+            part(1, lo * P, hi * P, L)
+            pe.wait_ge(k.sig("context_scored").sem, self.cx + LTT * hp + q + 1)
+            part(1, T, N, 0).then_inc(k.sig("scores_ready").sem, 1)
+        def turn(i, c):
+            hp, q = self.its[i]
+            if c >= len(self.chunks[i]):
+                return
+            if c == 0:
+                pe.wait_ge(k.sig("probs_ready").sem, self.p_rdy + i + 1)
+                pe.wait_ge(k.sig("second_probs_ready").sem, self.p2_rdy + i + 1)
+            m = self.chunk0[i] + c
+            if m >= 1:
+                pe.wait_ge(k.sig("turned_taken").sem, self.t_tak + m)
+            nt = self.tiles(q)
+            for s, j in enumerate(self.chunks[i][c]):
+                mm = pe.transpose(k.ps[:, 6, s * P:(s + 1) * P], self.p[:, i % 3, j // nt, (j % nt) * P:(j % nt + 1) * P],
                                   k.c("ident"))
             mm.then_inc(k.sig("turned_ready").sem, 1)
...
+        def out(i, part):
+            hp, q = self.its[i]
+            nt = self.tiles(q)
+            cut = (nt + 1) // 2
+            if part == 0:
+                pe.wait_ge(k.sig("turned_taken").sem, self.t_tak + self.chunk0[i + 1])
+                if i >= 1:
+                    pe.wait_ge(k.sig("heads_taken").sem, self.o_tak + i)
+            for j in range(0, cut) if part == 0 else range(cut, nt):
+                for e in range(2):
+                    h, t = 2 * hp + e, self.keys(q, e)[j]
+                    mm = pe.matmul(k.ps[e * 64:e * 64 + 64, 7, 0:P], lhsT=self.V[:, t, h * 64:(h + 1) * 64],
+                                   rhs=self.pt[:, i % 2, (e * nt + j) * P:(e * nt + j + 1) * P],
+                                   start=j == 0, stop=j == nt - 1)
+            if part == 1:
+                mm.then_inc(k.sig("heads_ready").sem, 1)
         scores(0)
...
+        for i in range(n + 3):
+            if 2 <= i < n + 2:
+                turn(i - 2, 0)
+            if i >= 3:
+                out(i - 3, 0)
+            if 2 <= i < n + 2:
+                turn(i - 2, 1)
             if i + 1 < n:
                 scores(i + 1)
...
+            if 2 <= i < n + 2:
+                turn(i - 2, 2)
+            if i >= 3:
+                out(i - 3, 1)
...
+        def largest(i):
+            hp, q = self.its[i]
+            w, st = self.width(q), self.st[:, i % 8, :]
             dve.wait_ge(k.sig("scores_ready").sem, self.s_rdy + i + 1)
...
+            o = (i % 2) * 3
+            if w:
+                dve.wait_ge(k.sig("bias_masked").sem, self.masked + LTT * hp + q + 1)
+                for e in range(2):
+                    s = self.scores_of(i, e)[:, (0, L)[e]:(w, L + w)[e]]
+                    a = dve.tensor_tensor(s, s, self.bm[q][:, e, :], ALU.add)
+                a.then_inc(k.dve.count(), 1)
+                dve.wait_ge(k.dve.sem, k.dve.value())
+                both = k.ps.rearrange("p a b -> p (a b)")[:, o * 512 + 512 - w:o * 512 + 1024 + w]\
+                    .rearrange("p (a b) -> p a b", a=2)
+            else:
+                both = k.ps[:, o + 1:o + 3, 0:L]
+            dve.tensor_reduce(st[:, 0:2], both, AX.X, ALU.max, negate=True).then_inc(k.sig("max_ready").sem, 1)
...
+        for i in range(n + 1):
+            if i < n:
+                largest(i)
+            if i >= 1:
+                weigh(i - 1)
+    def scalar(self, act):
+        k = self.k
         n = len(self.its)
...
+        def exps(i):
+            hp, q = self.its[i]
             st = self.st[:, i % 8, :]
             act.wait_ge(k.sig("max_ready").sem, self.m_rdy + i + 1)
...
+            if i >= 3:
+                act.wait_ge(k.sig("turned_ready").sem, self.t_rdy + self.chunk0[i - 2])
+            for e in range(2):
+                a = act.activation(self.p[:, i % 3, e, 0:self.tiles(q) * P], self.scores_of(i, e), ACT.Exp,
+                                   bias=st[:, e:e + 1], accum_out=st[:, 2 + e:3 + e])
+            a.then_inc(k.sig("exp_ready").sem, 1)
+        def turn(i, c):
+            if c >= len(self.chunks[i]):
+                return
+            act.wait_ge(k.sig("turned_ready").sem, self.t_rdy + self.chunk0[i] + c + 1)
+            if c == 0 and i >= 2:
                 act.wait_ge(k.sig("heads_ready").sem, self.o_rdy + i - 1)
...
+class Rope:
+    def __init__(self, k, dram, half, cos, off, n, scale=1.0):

=====

Task instructions |
Every line of the data that includes the word "part" should be copied.

Response box |
+            part(1, lo * P, hi * P, L)
+            part(1, T, N, 0).then_inc(k.sig("scores_ready").sem, 1)
+        def out(i, part):
+            if part == 0:
+            for j in range(0, cut) if part == 0 else range(cut, nt):
+            if part == 1:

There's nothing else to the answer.